Supplied records:

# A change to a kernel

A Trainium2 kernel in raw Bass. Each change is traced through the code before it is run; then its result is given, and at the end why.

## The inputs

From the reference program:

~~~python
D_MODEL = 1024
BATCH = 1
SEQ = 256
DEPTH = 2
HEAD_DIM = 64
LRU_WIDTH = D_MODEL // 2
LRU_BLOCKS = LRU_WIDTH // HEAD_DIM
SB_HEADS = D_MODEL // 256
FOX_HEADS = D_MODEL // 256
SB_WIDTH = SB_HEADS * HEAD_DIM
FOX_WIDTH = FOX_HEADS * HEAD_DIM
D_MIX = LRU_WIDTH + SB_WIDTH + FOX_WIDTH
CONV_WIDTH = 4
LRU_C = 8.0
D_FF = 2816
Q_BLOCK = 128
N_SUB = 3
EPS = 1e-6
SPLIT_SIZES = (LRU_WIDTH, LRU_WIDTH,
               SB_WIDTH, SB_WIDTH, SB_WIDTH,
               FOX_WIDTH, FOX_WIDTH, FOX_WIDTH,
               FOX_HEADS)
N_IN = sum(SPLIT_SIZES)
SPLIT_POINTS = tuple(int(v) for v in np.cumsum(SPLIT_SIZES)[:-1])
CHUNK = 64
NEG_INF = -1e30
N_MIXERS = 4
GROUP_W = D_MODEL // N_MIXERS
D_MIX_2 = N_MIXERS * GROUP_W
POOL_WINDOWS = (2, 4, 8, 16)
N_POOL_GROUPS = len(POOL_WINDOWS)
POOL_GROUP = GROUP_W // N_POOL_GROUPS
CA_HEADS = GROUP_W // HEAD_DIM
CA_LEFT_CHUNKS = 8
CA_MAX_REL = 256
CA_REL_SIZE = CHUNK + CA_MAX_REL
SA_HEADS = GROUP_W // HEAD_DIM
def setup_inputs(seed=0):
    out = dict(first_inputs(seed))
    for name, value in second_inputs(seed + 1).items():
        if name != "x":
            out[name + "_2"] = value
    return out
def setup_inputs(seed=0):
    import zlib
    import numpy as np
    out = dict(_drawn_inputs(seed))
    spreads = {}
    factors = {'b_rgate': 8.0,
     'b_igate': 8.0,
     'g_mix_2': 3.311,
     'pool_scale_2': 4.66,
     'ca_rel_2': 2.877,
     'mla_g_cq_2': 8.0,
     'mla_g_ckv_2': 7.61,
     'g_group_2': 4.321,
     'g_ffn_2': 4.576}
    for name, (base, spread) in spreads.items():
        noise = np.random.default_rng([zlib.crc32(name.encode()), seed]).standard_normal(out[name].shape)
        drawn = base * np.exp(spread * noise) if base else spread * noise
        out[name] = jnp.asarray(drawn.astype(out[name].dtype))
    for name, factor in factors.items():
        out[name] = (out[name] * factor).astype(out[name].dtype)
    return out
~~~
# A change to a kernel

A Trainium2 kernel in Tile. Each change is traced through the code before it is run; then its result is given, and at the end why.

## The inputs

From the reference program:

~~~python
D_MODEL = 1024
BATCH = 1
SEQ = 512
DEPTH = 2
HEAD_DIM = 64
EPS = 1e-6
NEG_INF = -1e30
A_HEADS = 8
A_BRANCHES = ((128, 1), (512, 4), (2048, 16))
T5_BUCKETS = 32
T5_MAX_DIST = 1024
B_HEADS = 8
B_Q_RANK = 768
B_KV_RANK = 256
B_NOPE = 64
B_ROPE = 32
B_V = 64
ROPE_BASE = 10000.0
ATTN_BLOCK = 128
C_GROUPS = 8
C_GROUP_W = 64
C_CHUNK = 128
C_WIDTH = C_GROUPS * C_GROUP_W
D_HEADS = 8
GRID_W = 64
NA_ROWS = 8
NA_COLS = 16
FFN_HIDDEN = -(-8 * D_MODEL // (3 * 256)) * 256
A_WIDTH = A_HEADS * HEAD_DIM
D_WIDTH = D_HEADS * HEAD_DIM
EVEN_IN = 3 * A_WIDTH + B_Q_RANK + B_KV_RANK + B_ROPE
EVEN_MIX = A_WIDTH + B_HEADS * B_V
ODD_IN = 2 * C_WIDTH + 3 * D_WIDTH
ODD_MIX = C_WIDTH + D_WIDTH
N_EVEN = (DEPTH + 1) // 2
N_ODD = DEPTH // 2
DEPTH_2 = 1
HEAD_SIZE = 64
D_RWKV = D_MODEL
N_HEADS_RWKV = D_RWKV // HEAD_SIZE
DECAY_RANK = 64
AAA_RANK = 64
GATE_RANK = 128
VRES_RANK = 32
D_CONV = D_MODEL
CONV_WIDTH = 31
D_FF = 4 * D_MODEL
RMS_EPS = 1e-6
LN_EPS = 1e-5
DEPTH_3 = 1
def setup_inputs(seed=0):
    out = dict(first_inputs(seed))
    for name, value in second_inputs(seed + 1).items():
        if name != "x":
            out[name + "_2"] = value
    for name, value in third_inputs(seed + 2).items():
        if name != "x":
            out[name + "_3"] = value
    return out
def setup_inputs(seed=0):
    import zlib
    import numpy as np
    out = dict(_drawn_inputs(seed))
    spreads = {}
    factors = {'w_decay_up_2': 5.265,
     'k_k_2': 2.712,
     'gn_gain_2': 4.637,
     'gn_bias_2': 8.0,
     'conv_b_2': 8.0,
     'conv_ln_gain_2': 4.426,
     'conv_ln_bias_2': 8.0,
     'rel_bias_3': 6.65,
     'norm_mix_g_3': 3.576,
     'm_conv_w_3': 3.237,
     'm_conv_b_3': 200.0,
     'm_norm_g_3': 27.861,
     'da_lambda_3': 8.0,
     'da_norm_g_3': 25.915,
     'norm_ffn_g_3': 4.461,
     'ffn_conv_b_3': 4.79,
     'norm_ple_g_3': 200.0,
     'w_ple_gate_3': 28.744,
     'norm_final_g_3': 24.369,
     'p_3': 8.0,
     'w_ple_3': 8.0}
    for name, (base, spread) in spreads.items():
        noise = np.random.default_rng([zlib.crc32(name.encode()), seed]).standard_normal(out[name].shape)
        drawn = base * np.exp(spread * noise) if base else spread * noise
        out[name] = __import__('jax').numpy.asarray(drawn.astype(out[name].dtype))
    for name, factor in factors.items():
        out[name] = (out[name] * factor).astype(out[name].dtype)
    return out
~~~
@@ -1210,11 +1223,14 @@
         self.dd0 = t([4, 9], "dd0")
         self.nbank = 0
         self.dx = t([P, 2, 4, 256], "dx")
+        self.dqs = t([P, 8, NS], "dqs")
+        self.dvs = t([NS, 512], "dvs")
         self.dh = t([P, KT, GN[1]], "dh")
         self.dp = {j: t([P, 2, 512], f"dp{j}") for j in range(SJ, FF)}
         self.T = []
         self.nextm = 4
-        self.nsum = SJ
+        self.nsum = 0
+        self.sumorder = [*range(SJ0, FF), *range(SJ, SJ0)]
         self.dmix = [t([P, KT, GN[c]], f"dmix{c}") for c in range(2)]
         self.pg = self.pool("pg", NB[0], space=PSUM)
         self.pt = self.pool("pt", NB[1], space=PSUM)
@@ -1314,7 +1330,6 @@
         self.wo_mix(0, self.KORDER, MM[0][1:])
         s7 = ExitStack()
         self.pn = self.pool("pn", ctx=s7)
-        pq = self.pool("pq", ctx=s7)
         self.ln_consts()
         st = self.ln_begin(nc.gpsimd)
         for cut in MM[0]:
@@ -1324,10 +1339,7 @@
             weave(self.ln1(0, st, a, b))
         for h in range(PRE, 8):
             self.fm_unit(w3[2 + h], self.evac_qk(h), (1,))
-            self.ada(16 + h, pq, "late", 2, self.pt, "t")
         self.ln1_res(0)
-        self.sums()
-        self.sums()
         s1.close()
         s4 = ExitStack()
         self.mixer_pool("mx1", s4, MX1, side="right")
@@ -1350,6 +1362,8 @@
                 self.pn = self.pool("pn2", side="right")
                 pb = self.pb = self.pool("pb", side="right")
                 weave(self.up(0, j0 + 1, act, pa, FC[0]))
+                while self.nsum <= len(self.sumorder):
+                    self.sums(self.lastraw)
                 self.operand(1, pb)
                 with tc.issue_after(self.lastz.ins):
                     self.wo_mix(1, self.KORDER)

Instructions to follow: Could you return, word for word, only the lines running from the first line of the material above to the line that contains "SB_WIDTH = SB_HEADS * HEAD_DIM", inclusive?

Output of the exercise:
# A change to a kernel

A Trainium2 kernel in raw Bass. Each change is traced through the code before it is run; then its result is given, and at the end why.

## The inputs

From the reference program:

~~~python
D_MODEL = 1024
BATCH = 1
SEQ = 256
DEPTH = 2
HEAD_DIM = 64
LRU_WIDTH = D_MODEL // 2
LRU_BLOCKS = LRU_WIDTH // HEAD_DIM
SB_HEADS = D_MODEL // 256
FOX_HEADS = D_MODEL // 256
SB_WIDTH = SB_HEADS * HEAD_DIM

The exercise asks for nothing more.